▼
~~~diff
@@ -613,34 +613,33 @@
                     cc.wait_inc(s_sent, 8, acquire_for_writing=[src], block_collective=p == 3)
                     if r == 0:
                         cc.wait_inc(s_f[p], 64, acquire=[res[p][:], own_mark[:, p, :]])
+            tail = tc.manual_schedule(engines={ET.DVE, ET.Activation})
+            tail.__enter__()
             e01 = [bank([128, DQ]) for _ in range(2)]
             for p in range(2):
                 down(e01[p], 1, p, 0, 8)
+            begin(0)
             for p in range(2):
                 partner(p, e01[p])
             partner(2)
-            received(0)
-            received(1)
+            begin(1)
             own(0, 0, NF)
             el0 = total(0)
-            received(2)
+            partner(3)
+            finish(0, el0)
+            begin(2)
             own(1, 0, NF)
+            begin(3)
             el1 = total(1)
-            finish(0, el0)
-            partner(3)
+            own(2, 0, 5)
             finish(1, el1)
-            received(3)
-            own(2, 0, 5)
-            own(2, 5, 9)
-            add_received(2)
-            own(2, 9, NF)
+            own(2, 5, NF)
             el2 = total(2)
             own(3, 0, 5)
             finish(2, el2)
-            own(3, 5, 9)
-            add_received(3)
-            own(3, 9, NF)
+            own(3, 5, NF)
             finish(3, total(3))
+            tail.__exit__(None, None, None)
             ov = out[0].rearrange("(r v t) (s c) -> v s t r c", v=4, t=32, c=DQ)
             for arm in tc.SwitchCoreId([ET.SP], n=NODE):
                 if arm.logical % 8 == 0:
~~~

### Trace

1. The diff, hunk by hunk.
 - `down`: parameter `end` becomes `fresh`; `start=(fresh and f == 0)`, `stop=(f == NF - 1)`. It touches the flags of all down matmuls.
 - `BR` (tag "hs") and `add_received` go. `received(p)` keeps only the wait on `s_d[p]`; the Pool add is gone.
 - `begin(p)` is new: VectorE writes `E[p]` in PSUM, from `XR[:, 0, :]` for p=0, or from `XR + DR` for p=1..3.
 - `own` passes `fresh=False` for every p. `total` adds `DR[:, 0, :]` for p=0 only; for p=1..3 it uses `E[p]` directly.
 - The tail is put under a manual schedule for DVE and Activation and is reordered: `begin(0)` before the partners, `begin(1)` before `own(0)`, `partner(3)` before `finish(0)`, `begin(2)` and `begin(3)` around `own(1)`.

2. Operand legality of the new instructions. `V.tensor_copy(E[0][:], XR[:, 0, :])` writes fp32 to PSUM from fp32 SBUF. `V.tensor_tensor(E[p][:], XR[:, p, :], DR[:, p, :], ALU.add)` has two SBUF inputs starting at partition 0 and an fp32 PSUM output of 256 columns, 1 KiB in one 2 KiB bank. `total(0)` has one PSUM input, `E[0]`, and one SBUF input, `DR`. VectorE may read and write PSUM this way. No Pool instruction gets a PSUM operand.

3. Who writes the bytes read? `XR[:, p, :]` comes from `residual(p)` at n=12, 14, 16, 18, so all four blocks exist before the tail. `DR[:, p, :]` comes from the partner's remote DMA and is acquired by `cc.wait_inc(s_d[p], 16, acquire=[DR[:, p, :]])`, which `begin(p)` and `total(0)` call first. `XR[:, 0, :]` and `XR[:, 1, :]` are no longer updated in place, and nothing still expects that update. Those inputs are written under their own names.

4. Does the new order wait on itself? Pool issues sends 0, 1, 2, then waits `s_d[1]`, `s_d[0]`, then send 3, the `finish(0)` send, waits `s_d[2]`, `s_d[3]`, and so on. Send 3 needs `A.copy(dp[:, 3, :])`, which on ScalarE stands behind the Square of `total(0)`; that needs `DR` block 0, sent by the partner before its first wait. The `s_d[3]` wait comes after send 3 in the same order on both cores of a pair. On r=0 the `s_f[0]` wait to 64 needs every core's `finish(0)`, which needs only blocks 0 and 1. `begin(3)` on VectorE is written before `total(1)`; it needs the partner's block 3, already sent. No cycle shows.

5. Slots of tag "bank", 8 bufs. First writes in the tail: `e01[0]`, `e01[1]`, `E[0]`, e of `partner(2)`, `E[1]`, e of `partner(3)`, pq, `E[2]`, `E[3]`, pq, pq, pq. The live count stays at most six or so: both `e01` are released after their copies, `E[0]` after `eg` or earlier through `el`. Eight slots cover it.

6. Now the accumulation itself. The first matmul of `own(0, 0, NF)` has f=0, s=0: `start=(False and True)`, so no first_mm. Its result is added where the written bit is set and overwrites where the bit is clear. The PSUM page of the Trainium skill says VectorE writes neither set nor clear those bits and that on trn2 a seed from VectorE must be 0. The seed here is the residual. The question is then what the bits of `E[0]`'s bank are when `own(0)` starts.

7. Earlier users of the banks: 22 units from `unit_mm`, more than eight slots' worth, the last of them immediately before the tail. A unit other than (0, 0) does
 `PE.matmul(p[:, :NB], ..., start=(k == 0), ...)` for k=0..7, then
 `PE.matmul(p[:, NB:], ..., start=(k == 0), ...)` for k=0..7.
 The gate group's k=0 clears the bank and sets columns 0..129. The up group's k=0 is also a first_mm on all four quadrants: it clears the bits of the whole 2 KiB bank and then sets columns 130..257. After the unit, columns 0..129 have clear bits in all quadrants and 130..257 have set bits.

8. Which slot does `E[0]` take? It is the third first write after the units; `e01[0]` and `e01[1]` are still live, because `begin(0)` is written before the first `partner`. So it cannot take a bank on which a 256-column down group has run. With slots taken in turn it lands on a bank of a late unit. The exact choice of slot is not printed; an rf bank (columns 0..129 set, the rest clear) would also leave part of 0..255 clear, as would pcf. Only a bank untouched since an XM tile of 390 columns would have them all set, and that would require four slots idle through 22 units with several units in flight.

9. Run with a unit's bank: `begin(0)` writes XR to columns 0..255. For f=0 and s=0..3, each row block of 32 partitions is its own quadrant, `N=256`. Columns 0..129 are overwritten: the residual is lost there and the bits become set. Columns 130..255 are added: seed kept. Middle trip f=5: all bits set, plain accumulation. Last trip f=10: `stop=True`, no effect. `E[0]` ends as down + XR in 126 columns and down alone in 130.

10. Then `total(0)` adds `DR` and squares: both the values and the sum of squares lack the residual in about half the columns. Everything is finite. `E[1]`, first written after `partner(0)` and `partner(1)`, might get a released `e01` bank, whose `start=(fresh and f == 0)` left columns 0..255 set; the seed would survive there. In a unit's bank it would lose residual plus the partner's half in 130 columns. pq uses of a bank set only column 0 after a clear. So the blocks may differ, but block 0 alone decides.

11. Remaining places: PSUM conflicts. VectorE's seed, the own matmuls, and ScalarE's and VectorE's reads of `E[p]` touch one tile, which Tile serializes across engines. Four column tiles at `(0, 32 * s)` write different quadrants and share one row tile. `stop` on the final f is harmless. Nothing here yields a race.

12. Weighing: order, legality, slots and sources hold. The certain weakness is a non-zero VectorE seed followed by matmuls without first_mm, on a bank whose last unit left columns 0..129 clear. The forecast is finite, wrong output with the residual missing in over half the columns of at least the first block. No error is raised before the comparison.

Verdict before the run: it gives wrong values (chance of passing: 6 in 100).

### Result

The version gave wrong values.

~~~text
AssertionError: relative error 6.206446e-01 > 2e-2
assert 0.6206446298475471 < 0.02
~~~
▲
*Exercise instructions:* The material must be duplicated in full, with each line kept exact.

*Solution to this problem:*
~~~diff
@@ -613,34 +613,33 @@
                     cc.wait_inc(s_sent, 8, acquire_for_writing=[src], block_collective=p == 3)
                     if r == 0:
                         cc.wait_inc(s_f[p], 64, acquire=[res[p][:], own_mark[:, p, :]])
+            tail = tc.manual_schedule(engines={ET.DVE, ET.Activation})
+            tail.__enter__()
             e01 = [bank([128, DQ]) for _ in range(2)]
             for p in range(2):
                 down(e01[p], 1, p, 0, 8)
+            begin(0)
             for p in range(2):
                 partner(p, e01[p])
             partner(2)
-            received(0)
-            received(1)
+            begin(1)
             own(0, 0, NF)
             el0 = total(0)
-            received(2)
+            partner(3)
+            finish(0, el0)
+            begin(2)
             own(1, 0, NF)
+            begin(3)
             el1 = total(1)
-            finish(0, el0)
-            partner(3)
+            own(2, 0, 5)
             finish(1, el1)
-            received(3)
-            own(2, 0, 5)
-            own(2, 5, 9)
-            add_received(2)
-            own(2, 9, NF)
+            own(2, 5, NF)
             el2 = total(2)
             own(3, 0, 5)
             finish(2, el2)
-            own(3, 5, 9)
-            add_received(3)
-            own(3, 9, NF)
+            own(3, 5, NF)
             finish(3, total(3))
+            tail.__exit__(None, None, None)
             ov = out[0].rearrange("(r v t) (s c) -> v s t r c", v=4, t=32, c=DQ)
             for arm in tc.SwitchCoreId([ET.SP], n=NODE):
                 if arm.logical % 8 == 0:
~~~

### Trace

1. The diff, hunk by hunk.
 - `down`: parameter `end` becomes `fresh`; `start=(fresh and f == 0)`, `stop=(f == NF - 1)`. It touches the flags of all down matmuls.
 - `BR` (tag "hs") and `add_received` go. `received(p)` keeps only the wait on `s_d[p]`; the Pool add is gone.
 - `begin(p)` is new: VectorE writes `E[p]` in PSUM, from `XR[:, 0, :]` for p=0, or from `XR + DR` for p=1..3.
 - `own` passes `fresh=False` for every p. `total` adds `DR[:, 0, :]` for p=0 only; for p=1..3 it uses `E[p]` directly.
 - The tail is put under a manual schedule for DVE and Activation and is reordered: `begin(0)` before the partners, `begin(1)` before `own(0)`, `partner(3)` before `finish(0)`, `begin(2)` and `begin(3)` around `own(1)`.

2. Operand legality of the new instructions. `V.tensor_copy(E[0][:], XR[:, 0, :])` writes fp32 to PSUM from fp32 SBUF. `V.tensor_tensor(E[p][:], XR[:, p, :], DR[:, p, :], ALU.add)` has two SBUF inputs starting at partition 0 and an fp32 PSUM output of 256 columns, 1 KiB in one 2 KiB bank. `total(0)` has one PSUM input, `E[0]`, and one SBUF input, `DR`. VectorE may read and write PSUM this way. No Pool instruction gets a PSUM operand.

3. Who writes the bytes read? `XR[:, p, :]` comes from `residual(p)` at n=12, 14, 16, 18, so all four blocks exist before the tail. `DR[:, p, :]` comes from the partner's remote DMA and is acquired by `cc.wait_inc(s_d[p], 16, acquire=[DR[:, p, :]])`, which `begin(p)` and `total(0)` call first. `XR[:, 0, :]` and `XR[:, 1, :]` are no longer updated in place, and nothing still expects that update. Those inputs are written under their own names.

4. Does the new order wait on itself? Pool issues sends 0, 1, 2, then waits `s_d[1]`, `s_d[0]`, then send 3, the `finish(0)` send, waits `s_d[2]`, `s_d[3]`, and so on. Send 3 needs `A.copy(dp[:, 3, :])`, which on ScalarE stands behind the Square of `total(0)`; that needs `DR` block 0, sent by the partner before its first wait. The `s_d[3]` wait comes after send 3 in the same order on both cores of a pair. On r=0 the `s_f[0]` wait to 64 needs every core's `finish(0)`, which needs only blocks 0 and 1. `begin(3)` on VectorE is written before `total(1)`; it needs the partner's block 3, already sent. No cycle shows.

5. Slots of tag "bank", 8 bufs. First writes in the tail: `e01[0]`, `e01[1]`, `E[0]`, e of `partner(2)`, `E[1]`, e of `partner(3)`, pq, `E[2]`, `E[3]`, pq, pq, pq. The live count stays at most six or so: both `e01` are released after their copies, `E[0]` after `eg` or earlier through `el`. Eight slots cover it.

6. Now the accumulation itself. The first matmul of `own(0, 0, NF)` has f=0, s=0: `start=(False and True)`, so no first_mm. Its result is added where the written bit is set and overwrites where the bit is clear. The PSUM page of the Trainium skill says VectorE writes neither set nor clear those bits and that on trn2 a seed from VectorE must be 0. The seed here is the residual. The question is then what the bits of `E[0]`'s bank are when `own(0)` starts.

7. Earlier users of the banks: 22 units from `unit_mm`, more than eight slots' worth, the last of them immediately before the tail. A unit other than (0, 0) does
 `PE.matmul(p[:, :NB], ..., start=(k == 0), ...)` for k=0..7, then
 `PE.matmul(p[:, NB:], ..., start=(k == 0), ...)` for k=0..7.
 The gate group's k=0 clears the bank and sets columns 0..129. The up group's k=0 is also a first_mm on all four quadrants: it clears the bits of the whole 2 KiB bank and then sets columns 130..257. After the unit, columns 0..129 have clear bits in all quadrants and 130..257 have set bits.

8. Which slot does `E[0]` take? It is the third first write after the units; `e01[0]` and `e01[1]` are still live, because `begin(0)` is written before the first `partner`. So it cannot take a bank on which a 256-column down group has run. With slots taken in turn it lands on a bank of a late unit. The exact choice of slot is not printed; an rf bank (columns 0..129 set, the rest clear) would also leave part of 0..255 clear, as would pcf. Only a bank untouched since an XM tile of 390 columns would have them all set, and that would require four slots idle through 22 units with several units in flight.

9. Run with a unit's bank: `begin(0)` writes XR to columns 0..255. For f=0 and s=0..3, each row block of 32 partitions is its own quadrant, `N=256`. Columns 0..129 are overwritten: the residual is lost there and the bits become set. Columns 130..255 are added: seed kept. Middle trip f=5: all bits set, plain accumulation. Last trip f=10: `stop=True`, no effect. `E[0]` ends as down + XR in 126 columns and down alone in 130.

10. Then `total(0)` adds `DR` and squares: both the values and the sum of squares lack the residual in about half the columns. Everything is finite. `E[1]`, first written after `partner(0)` and `partner(1)`, might get a released `e01` bank, whose `start=(fresh and f == 0)` left columns 0..255 set; the seed would survive there. In a unit's bank it would lose residual plus the partner's half in 130 columns. pq uses of a bank set only column 0 after a clear. So the blocks may differ, but block 0 alone decides.

11. Remaining places: PSUM conflicts. VectorE's seed, the own matmuls, and ScalarE's and VectorE's reads of `E[p]` touch one tile, which Tile serializes across engines. Four column tiles at `(0, 32 * s)` write different quadrants and share one row tile. `stop` on the final f is harmless. Nothing here yields a race.

12. Weighing: order, legality, slots and sources hold. The certain weakness is a non-zero VectorE seed followed by matmuls without first_mm, on a bank whose last unit left columns 0..129 clear. The forecast is finite, wrong output with the residual missing in over half the columns of at least the first block. No error is raised before the comparison.

Verdict before the run: it gives wrong values (chance of passing: 6 in 100).

### Result

The version gave wrong values.

~~~text
AssertionError: relative error 6.206446e-01 > 2e-2
assert 0.6206446298475471 < 0.02
~~~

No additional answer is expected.